Could you reproduce, word for word, everything below from the line containing "12. Root stores." down to the line containing "13. Semaphore count", with both of those lines included and no others?

» **Dataset extract**:
↓↓↓

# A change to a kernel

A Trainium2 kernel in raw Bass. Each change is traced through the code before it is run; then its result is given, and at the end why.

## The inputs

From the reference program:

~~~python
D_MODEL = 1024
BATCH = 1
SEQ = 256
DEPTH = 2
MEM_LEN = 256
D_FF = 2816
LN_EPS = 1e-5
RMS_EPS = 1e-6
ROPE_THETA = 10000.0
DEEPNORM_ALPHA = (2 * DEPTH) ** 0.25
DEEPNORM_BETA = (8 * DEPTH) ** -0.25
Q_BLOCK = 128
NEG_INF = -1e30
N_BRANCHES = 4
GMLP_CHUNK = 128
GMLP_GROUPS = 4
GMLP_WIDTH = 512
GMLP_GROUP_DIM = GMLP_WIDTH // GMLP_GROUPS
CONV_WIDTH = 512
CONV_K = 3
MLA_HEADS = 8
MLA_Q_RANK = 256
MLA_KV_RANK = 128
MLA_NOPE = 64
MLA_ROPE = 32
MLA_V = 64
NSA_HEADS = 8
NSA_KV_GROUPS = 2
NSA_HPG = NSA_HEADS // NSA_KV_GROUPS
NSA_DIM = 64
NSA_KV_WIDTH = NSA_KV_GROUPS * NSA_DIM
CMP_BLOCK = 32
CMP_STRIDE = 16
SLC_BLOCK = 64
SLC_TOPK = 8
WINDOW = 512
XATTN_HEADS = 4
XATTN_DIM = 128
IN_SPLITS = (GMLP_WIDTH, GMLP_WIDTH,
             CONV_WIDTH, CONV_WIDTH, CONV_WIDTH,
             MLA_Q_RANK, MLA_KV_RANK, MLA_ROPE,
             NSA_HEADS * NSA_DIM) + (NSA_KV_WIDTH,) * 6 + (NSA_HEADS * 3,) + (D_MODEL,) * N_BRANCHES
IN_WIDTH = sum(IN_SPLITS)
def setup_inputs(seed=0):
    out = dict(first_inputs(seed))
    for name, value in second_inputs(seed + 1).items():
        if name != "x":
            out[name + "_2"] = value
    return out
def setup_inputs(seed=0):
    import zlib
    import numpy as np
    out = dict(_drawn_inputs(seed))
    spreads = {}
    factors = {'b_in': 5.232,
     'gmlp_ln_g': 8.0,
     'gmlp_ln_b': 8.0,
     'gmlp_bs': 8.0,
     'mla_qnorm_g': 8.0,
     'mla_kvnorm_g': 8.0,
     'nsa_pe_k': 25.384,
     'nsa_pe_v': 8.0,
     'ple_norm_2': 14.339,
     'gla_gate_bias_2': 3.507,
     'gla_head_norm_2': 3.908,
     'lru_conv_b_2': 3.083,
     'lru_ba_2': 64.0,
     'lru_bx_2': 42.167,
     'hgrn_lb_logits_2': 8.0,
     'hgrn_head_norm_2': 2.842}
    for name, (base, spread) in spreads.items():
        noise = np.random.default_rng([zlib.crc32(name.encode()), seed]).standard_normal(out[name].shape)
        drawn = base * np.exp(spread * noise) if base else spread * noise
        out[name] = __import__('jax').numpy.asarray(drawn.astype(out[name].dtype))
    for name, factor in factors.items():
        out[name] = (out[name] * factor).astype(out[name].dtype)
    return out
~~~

↑↑↑
↓↓↓

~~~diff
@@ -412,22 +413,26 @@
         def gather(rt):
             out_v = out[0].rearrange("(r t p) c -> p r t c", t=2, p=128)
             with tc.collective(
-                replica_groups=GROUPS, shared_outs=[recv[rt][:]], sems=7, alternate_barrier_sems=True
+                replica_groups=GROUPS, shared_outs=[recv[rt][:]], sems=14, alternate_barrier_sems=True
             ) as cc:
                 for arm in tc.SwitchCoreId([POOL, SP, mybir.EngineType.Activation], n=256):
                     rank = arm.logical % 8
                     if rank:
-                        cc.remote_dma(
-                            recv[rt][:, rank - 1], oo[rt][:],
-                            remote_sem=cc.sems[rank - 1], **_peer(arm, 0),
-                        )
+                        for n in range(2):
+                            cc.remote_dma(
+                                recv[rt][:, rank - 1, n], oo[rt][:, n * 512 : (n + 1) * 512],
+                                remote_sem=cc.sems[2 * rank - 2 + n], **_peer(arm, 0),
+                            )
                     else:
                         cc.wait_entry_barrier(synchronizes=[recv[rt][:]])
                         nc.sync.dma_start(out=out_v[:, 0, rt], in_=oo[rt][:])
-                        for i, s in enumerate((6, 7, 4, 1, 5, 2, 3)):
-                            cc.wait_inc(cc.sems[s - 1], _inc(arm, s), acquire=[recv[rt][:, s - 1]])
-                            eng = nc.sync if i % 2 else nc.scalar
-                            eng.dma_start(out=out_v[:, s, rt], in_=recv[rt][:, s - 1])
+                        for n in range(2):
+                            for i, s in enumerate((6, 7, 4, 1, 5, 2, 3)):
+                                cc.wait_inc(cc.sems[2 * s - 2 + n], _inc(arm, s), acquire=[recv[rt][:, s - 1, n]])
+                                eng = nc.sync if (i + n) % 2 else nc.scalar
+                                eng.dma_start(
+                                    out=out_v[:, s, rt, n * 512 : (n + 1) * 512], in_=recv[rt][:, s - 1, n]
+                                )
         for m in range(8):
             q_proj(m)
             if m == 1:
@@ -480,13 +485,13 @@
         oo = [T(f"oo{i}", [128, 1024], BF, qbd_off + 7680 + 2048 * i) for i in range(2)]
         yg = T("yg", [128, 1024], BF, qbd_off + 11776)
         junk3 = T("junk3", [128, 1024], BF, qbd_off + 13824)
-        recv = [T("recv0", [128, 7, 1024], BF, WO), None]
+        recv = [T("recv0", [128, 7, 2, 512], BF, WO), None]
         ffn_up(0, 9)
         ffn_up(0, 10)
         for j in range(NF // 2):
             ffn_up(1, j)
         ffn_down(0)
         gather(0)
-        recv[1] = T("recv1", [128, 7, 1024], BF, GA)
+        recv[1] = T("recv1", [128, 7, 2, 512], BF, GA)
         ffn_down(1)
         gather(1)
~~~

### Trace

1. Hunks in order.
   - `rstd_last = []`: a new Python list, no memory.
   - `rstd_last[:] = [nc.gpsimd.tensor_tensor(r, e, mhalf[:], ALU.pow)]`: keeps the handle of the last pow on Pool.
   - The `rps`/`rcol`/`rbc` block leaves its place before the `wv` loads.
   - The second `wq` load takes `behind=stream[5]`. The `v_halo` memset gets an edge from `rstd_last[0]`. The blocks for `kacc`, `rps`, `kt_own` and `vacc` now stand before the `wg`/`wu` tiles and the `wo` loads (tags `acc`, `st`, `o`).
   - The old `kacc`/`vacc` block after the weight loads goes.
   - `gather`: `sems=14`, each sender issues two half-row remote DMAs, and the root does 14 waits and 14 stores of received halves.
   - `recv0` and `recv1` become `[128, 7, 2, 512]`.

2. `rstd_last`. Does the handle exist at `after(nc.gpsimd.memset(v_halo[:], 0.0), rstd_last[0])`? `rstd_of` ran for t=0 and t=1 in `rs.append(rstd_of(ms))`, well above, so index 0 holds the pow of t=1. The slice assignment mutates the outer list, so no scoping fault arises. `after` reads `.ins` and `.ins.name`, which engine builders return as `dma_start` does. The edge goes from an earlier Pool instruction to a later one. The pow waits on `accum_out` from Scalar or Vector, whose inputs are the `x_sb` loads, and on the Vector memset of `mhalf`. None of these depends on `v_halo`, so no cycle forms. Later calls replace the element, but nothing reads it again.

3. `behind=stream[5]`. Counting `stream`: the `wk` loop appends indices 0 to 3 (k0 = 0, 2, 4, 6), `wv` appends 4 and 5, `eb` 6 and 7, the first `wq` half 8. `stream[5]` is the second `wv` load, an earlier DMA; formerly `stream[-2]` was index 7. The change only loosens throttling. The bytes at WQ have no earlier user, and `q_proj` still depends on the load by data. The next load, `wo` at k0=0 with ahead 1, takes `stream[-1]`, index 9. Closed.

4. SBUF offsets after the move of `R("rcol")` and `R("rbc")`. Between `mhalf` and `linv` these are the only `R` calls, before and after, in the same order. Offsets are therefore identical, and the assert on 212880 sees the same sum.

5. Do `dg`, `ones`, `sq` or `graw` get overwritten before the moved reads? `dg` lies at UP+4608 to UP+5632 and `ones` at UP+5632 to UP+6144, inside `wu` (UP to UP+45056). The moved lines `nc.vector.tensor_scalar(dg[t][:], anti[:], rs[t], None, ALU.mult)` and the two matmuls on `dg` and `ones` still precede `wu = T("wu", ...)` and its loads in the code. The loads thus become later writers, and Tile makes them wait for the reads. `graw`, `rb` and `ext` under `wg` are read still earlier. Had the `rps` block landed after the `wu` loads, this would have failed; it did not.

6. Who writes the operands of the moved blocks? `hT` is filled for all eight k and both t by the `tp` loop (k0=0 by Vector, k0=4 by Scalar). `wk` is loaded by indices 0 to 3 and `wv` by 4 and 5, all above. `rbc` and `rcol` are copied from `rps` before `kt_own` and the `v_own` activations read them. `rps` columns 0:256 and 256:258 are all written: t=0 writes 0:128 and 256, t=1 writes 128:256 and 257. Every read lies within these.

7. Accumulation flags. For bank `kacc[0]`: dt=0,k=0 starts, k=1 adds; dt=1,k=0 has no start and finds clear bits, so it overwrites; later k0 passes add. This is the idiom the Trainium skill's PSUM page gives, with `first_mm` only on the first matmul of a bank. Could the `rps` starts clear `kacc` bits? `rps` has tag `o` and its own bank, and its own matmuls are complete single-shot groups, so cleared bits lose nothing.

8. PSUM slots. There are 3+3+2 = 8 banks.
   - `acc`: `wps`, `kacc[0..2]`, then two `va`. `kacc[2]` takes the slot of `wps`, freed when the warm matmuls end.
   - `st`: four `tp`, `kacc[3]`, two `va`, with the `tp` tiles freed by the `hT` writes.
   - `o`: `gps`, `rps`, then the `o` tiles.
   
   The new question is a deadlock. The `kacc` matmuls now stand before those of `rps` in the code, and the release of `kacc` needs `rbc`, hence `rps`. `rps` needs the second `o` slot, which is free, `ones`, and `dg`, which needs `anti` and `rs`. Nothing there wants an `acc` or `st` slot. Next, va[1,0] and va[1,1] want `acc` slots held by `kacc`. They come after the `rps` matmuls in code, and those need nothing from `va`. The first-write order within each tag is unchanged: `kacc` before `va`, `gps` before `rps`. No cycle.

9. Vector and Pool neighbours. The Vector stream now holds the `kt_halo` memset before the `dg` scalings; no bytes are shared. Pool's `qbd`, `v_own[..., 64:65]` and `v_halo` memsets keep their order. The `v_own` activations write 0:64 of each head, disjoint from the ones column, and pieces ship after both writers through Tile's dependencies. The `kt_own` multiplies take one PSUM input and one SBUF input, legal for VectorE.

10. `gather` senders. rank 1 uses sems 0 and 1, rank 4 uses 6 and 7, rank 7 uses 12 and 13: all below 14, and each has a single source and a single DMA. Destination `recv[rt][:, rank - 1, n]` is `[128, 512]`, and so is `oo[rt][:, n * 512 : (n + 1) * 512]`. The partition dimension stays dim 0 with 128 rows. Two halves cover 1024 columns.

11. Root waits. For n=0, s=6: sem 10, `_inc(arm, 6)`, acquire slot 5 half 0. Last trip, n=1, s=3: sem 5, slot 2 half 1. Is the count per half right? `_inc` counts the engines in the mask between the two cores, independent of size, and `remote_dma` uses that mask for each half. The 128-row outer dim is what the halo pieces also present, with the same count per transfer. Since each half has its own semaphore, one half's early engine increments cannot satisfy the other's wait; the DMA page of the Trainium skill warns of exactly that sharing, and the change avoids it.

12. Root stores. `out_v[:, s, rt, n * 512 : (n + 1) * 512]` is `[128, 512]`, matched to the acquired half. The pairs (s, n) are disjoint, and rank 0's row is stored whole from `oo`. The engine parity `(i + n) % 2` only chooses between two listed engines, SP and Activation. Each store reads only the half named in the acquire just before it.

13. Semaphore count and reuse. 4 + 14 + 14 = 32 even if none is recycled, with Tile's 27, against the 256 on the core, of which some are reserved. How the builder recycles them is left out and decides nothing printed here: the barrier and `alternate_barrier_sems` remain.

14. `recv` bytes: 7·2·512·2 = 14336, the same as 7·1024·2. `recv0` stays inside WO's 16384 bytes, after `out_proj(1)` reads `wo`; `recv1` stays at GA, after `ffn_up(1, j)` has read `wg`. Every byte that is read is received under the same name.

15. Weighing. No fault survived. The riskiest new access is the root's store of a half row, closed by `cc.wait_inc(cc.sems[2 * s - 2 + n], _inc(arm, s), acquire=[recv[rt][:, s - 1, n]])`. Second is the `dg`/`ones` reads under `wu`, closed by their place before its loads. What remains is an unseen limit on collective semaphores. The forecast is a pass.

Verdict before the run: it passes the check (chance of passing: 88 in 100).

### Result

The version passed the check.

↑↑↑
↓↓↓

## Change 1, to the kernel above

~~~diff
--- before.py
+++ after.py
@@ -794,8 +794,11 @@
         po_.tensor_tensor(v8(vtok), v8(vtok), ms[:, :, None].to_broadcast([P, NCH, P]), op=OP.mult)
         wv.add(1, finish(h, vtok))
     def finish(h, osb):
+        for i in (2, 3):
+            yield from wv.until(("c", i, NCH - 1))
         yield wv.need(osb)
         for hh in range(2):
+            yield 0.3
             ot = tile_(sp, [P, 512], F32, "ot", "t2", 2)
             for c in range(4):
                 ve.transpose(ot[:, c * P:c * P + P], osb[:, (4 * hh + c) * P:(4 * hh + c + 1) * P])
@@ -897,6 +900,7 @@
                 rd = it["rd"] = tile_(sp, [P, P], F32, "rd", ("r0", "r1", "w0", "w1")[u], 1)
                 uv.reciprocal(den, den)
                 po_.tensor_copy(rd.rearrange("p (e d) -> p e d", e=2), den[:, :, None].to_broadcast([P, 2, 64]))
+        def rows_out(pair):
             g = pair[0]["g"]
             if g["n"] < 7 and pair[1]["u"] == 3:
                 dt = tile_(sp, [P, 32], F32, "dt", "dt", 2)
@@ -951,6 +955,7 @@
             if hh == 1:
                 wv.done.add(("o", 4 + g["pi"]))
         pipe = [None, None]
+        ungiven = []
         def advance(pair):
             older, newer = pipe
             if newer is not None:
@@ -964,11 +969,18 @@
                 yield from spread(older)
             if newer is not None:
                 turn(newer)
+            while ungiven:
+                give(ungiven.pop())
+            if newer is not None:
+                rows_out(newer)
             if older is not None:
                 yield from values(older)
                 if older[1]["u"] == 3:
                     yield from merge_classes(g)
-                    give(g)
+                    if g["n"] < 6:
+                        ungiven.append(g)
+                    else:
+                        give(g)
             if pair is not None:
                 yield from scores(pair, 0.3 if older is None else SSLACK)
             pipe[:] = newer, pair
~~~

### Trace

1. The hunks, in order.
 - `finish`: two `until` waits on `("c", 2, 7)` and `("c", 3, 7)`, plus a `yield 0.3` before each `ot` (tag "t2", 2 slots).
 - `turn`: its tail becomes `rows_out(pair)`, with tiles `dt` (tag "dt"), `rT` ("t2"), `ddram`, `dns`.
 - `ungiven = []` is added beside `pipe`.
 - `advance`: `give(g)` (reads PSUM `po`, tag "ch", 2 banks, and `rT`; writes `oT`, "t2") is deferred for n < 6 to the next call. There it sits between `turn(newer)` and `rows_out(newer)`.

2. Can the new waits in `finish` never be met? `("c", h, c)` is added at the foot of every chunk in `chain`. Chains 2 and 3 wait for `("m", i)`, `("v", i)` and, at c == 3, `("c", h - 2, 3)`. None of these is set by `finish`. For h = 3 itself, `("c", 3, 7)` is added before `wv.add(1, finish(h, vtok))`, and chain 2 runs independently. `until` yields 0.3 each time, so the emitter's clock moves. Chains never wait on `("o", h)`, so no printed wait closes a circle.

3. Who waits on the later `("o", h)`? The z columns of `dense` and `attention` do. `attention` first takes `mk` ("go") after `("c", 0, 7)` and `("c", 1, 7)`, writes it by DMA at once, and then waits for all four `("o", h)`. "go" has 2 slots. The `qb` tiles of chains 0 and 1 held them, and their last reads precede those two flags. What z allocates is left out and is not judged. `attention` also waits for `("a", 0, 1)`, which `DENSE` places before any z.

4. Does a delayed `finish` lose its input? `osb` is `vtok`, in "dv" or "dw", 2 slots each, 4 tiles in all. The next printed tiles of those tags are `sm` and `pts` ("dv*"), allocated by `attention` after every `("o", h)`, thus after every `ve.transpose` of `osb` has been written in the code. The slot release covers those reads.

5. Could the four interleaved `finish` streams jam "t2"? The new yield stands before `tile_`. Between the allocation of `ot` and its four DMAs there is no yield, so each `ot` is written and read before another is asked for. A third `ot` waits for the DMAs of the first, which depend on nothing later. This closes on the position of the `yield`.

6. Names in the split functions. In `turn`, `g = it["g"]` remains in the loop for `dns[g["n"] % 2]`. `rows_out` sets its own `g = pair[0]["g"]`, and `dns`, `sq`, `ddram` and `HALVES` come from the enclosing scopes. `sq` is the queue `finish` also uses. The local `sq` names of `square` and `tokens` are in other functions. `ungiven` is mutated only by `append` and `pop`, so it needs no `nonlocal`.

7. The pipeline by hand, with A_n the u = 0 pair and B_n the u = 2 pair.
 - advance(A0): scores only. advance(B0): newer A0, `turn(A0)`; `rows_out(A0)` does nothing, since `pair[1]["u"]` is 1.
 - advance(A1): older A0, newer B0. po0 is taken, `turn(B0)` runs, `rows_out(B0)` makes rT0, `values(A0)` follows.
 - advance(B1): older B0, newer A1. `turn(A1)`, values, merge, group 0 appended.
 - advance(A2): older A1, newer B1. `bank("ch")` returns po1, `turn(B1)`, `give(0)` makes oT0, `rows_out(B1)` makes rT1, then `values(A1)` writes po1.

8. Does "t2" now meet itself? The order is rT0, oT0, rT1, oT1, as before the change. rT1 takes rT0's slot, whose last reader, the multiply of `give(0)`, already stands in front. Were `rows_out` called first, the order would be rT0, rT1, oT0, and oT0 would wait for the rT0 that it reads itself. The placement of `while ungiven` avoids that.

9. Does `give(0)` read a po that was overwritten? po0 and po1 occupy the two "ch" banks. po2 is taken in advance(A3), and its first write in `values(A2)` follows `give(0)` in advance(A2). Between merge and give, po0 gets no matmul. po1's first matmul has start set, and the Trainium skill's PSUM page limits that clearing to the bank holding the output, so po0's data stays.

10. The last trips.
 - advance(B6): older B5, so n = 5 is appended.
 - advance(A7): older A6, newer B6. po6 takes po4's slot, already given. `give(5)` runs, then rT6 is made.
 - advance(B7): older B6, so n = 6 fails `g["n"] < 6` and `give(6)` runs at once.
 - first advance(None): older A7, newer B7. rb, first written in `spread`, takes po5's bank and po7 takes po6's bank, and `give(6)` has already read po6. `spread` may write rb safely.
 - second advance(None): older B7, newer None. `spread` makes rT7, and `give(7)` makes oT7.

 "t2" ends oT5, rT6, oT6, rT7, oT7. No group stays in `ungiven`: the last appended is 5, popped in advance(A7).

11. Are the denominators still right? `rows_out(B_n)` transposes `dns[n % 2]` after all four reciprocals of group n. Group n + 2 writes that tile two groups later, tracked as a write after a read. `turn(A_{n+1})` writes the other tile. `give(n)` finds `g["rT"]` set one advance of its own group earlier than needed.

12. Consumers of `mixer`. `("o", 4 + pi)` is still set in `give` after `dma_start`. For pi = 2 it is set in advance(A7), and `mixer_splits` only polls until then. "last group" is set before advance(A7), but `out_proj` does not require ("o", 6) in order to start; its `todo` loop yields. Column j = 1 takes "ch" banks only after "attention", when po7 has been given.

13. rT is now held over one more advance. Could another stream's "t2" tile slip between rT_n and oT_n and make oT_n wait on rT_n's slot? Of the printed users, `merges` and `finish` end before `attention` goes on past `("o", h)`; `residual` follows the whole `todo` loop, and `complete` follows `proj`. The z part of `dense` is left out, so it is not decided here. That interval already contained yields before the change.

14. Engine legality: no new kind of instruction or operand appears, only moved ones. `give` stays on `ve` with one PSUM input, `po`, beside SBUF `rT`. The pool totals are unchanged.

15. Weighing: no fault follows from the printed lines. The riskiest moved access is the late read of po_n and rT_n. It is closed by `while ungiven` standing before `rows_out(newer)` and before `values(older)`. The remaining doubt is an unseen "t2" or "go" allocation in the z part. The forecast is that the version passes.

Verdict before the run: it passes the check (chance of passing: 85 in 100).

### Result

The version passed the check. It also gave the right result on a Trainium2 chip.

↑↑↑

» **Output of the exercise**:
12. Root stores. `out_v[:, s, rt, n * 512 : (n + 1) * 512]` is `[128, 512]`, matched to the acquired half. The pairs (s, n) are disjoint, and rank 0's row is stored whole from `oo`. The engine parity `(i + n) % 2` only chooses between two listed engines, SP and Activation. Each store reads only the half named in the acquire just before it.

13. Semaphore count and reuse. 4 + 14 + 14 = 32 even if none is recycled, with Tile's 27, against the 256 on the core, of which some are reserved. How the builder recycles them is left out and decides nothing printed here: the barrier and `alternate_barrier_sems` remain.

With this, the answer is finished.